_EXERCISE BRIEF:_ Reproduce precisely the lines of the listing below, starting with the line that contains "V.tensor_copy(out=h16[:], in_=hT[:])" and stopping after the line that contains "side, :], in_=q_ps[:])"; include nothing else.

== Segment start ==

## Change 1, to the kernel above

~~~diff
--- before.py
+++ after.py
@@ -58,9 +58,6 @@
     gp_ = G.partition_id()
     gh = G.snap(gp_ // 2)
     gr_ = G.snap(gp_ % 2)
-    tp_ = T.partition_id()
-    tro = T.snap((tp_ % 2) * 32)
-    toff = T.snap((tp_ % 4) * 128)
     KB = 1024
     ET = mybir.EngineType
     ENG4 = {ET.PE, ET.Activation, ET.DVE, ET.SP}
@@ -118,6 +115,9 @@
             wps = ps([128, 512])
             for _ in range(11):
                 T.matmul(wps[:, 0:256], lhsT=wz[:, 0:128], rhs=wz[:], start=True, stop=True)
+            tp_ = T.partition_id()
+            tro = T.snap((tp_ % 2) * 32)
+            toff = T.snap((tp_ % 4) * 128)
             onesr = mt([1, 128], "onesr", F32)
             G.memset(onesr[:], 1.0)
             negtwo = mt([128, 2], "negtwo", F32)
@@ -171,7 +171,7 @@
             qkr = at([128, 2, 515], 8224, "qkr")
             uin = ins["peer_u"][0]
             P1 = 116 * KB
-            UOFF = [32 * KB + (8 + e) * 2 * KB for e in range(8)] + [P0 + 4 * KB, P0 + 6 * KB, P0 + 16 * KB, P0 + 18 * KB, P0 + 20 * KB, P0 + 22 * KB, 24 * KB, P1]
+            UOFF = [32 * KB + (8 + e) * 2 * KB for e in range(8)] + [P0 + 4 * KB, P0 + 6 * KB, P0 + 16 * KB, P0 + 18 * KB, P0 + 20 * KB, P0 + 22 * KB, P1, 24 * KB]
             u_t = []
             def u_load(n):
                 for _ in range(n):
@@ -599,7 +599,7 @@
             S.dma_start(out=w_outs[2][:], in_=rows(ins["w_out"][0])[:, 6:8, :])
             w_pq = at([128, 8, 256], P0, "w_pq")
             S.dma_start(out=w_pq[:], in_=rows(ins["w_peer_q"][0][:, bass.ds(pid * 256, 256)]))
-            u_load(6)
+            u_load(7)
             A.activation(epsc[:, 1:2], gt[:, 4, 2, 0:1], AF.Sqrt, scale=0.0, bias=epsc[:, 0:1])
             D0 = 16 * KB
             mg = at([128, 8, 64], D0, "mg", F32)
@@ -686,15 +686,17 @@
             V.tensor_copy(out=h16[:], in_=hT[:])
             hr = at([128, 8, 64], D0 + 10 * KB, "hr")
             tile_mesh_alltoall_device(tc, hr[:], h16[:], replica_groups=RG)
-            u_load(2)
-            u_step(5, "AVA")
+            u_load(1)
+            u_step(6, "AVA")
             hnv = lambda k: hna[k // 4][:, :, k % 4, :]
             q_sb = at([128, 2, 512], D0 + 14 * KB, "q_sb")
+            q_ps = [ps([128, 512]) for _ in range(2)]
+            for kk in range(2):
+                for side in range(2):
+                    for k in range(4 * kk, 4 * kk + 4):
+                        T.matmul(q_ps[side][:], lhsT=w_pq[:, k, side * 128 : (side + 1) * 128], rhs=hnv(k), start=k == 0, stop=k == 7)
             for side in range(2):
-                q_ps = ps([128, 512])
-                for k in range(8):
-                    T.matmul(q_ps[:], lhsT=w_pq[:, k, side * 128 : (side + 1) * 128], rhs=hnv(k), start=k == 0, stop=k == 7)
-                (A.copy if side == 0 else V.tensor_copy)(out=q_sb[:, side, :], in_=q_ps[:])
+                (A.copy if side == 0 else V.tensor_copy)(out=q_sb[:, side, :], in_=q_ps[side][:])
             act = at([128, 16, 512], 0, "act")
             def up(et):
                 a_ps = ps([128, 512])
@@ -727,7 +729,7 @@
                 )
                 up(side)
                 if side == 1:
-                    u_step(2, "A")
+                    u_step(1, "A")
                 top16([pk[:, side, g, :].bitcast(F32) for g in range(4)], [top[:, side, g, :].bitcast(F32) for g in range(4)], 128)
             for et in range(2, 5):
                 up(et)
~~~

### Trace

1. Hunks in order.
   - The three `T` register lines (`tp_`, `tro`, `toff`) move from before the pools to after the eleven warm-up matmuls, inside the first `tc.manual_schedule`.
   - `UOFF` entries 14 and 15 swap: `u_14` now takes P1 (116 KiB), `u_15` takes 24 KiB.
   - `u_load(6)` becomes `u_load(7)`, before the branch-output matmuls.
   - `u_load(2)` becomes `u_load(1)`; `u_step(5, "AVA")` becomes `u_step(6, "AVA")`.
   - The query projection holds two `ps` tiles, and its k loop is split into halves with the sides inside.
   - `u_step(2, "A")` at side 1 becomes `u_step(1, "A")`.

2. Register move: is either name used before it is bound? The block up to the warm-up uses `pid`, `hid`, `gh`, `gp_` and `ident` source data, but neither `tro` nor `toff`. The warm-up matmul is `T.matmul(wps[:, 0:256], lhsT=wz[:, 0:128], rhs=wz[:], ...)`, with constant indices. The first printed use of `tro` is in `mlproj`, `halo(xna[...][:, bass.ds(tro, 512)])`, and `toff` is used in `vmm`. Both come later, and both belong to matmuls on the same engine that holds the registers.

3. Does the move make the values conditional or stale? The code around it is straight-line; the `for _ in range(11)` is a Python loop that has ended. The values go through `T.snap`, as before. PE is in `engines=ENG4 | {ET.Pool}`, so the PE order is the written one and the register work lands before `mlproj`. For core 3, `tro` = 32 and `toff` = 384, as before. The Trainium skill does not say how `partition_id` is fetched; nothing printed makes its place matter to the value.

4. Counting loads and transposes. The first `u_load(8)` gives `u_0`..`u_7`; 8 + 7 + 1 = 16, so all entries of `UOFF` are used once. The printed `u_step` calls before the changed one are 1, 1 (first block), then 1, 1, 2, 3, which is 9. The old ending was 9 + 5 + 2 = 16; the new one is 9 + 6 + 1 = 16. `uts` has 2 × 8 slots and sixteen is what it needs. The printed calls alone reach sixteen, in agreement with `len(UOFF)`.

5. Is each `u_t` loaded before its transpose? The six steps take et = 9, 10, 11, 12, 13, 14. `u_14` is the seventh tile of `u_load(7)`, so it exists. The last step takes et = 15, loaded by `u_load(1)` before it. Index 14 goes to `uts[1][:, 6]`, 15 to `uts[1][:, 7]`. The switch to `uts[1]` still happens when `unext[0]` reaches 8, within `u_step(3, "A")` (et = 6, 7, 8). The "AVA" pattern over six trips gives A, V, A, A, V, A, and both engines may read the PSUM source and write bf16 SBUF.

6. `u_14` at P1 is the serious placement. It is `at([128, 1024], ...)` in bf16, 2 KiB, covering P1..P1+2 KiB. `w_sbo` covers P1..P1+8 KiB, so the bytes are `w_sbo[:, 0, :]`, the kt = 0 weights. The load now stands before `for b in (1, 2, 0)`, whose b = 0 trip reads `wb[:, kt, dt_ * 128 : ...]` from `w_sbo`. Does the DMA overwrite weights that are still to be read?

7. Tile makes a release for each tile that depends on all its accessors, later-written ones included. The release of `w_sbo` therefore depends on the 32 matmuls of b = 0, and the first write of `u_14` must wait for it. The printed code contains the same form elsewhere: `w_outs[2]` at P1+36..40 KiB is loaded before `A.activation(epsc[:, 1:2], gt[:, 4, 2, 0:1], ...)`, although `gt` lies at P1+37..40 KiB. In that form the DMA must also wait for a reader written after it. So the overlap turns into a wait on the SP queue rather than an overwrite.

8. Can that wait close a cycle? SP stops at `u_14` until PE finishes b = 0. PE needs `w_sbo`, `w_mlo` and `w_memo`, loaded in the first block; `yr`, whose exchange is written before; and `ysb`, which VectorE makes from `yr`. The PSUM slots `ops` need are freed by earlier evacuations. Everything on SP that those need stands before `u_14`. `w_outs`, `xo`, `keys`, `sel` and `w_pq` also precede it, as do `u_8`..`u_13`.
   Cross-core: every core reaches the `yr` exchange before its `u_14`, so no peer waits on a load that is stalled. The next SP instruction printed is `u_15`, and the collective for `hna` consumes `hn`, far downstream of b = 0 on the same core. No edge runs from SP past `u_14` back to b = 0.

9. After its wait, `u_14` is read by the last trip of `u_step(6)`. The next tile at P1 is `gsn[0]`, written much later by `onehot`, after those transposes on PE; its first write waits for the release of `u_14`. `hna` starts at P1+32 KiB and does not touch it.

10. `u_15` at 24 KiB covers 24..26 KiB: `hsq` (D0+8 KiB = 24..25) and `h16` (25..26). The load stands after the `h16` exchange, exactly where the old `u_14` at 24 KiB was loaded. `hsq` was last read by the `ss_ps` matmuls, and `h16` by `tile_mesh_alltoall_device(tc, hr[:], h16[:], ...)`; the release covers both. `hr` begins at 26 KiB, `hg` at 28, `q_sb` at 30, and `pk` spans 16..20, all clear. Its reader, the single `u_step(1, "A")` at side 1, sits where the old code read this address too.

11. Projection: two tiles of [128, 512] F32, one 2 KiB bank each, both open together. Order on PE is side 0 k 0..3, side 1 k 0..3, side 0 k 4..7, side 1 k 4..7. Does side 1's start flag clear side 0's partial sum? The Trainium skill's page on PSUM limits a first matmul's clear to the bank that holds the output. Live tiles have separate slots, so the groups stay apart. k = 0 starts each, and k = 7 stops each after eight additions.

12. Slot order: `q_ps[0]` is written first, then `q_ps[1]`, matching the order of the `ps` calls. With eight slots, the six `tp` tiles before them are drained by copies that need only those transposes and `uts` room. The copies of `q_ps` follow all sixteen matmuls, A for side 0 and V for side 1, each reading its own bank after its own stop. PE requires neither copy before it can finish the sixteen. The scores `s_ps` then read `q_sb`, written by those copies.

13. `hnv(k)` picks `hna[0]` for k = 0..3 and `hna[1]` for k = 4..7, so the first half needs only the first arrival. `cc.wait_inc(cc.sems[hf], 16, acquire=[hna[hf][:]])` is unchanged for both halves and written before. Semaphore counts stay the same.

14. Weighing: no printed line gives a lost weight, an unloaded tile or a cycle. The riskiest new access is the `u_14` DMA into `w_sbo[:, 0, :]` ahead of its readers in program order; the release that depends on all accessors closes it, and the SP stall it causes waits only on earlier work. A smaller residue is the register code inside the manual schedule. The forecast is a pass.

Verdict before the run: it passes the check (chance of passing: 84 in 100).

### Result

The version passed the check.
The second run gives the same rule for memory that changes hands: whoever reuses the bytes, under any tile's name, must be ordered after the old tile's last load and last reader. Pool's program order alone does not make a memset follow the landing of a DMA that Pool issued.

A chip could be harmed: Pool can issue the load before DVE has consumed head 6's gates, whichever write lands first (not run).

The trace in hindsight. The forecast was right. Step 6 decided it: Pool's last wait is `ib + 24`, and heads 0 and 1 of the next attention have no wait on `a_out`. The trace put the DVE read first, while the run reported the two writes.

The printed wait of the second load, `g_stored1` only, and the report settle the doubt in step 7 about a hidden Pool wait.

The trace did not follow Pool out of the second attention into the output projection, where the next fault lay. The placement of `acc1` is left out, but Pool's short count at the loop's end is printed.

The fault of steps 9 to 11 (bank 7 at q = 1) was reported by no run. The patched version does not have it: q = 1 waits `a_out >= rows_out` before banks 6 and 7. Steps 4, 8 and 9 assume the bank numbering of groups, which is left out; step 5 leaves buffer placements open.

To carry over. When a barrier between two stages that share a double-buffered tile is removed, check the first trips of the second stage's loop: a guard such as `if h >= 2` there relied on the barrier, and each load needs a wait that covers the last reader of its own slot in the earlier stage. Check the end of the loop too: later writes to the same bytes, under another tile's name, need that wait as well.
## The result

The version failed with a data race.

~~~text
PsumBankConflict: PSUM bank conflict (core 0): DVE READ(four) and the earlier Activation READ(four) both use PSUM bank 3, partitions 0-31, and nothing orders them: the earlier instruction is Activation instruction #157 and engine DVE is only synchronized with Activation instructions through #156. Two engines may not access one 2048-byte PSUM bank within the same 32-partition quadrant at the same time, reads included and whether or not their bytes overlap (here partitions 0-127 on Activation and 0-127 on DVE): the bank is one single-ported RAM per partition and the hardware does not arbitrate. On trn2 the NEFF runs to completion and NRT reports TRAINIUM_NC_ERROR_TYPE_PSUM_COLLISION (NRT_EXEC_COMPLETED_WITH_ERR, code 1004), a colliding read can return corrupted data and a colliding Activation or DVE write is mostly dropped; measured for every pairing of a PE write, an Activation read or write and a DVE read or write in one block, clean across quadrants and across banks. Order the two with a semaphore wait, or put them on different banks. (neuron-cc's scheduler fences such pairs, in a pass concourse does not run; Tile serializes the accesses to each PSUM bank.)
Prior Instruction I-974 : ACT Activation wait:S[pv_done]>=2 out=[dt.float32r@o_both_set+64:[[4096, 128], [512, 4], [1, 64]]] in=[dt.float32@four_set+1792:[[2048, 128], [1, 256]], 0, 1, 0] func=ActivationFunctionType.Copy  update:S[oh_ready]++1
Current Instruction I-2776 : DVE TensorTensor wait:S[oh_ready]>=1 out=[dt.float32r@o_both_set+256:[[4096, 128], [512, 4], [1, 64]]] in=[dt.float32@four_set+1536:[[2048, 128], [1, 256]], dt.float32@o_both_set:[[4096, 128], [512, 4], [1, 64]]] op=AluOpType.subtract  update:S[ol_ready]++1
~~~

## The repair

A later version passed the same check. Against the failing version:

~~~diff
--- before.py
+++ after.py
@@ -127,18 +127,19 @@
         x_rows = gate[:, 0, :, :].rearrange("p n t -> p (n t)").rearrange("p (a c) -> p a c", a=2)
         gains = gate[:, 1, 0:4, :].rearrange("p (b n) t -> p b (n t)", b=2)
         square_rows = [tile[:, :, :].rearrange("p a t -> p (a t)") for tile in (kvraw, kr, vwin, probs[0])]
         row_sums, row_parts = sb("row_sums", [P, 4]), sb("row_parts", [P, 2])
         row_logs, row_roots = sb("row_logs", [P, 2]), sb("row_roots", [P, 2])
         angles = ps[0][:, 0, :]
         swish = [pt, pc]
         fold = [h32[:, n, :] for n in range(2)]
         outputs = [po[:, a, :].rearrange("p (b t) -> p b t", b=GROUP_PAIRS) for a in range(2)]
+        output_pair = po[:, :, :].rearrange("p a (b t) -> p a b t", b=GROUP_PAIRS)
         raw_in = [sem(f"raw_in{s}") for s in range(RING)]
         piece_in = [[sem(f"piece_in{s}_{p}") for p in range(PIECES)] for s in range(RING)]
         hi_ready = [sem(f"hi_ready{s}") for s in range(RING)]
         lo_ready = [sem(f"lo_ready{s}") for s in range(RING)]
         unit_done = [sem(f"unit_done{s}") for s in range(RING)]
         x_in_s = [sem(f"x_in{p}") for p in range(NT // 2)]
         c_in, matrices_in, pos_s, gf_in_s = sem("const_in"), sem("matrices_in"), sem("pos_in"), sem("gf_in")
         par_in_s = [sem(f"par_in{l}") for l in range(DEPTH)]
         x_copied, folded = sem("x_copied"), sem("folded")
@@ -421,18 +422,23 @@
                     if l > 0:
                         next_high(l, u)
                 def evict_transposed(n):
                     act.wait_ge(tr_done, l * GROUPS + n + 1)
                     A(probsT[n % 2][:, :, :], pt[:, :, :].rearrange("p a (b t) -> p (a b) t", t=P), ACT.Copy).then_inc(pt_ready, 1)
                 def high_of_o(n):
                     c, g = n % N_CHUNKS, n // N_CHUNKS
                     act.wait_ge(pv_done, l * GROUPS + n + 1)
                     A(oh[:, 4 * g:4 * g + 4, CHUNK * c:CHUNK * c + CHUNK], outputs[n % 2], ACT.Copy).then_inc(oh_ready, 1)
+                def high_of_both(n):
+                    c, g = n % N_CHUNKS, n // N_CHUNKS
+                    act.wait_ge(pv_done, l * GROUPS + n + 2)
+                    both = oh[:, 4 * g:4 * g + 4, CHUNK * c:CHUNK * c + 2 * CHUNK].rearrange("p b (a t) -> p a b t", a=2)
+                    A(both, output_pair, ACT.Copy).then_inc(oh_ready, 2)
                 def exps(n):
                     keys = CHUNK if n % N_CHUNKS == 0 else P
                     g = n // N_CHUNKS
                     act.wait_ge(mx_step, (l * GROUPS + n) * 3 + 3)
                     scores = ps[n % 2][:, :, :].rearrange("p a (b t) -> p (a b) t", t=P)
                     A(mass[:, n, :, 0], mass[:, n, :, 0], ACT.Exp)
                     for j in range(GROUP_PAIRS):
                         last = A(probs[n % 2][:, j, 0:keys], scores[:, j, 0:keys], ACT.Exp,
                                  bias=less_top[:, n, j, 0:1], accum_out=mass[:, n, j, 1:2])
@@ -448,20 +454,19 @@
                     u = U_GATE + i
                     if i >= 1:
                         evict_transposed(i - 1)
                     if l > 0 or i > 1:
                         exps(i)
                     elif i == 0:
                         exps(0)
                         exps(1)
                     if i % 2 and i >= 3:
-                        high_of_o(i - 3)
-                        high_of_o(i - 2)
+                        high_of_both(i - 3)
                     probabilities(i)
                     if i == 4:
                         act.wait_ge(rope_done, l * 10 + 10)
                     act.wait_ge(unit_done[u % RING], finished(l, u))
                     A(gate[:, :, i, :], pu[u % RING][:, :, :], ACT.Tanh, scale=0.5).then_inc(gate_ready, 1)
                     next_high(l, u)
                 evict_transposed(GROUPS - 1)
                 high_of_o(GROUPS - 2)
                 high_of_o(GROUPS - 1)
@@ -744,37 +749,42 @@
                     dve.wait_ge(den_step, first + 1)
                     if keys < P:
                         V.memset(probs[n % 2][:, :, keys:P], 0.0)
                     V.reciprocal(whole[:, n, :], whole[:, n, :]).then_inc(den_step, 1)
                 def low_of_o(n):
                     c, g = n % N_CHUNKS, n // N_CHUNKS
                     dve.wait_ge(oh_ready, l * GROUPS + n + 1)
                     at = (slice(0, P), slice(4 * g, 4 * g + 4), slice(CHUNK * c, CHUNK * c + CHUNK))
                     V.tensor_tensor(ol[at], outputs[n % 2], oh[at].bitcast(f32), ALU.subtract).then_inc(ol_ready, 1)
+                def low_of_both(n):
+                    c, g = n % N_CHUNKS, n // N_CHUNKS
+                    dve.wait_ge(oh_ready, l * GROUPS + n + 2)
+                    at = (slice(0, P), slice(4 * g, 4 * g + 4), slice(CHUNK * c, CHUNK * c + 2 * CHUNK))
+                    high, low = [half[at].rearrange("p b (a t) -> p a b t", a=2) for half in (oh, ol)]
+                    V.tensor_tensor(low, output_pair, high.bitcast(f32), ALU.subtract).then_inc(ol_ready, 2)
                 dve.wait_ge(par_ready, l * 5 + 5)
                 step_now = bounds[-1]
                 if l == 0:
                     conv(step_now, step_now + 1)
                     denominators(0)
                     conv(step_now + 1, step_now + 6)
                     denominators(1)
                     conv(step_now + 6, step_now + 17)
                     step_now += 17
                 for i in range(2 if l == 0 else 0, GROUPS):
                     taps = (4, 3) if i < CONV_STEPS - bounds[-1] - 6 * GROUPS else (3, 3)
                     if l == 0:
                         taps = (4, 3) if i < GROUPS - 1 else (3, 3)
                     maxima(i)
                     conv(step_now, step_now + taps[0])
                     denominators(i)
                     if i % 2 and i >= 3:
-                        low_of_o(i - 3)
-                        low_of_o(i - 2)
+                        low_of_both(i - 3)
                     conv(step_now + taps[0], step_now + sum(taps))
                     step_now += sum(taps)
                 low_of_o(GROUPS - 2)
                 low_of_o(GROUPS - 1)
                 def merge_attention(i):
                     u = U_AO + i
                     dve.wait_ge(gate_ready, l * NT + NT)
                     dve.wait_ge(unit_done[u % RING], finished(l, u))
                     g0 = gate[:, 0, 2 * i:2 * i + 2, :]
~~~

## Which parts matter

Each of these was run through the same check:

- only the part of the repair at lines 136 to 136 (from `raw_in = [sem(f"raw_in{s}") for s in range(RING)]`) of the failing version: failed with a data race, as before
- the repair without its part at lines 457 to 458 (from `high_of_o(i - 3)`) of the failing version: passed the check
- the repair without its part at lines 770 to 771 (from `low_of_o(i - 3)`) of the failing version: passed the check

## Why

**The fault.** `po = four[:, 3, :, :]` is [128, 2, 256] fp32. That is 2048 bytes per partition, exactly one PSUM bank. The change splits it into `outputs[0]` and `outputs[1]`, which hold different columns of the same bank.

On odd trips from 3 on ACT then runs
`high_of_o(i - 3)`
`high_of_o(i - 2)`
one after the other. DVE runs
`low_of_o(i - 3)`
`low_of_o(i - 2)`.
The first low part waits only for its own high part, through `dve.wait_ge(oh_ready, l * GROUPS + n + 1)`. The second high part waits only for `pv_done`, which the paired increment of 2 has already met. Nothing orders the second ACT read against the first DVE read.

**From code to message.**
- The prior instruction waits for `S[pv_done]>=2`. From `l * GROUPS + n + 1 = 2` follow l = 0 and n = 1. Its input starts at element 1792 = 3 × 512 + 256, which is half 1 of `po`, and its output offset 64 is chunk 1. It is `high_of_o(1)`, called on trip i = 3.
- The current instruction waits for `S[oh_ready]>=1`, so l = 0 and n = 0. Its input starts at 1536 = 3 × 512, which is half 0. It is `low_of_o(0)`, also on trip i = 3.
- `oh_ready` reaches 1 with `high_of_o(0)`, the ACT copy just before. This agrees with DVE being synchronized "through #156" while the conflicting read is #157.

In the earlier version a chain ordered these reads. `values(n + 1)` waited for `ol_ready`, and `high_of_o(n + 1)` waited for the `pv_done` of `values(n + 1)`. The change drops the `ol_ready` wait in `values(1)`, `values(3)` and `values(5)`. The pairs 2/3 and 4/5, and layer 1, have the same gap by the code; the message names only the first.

== Segment end ==

_EXERCISE RESULT:_
             V.tensor_copy(out=h16[:], in_=hT[:])
             hr = at([128, 8, 64], D0 + 10 * KB, "hr")
             tile_mesh_alltoall_device(tc, hr[:], h16[:], replica_groups=RG)
-            u_load(2)
-            u_step(5, "AVA")
+            u_load(1)
+            u_step(6, "AVA")
             hnv = lambda k: hna[k // 4][:, :, k % 4, :]
             q_sb = at([128, 2, 512], D0 + 14 * KB, "q_sb")
+            q_ps = [ps([128, 512]) for _ in range(2)]
+            for kk in range(2):
+                for side in range(2):
+                    for k in range(4 * kk, 4 * kk + 4):
+                        T.matmul(q_ps[side][:], lhsT=w_pq[:, k, side * 128 : (side + 1) * 128], rhs=hnv(k), start=k == 0, stop=k == 7)
             for side in range(2):
-                q_ps = ps([128, 512])
-                for k in range(8):
-                    T.matmul(q_ps[:], lhsT=w_pq[:, k, side * 128 : (side + 1) * 128], rhs=hnv(k), start=k == 0, stop=k == 7)
-                (A.copy if side == 0 else V.tensor_copy)(out=q_sb[:, side, :], in_=q_ps[:])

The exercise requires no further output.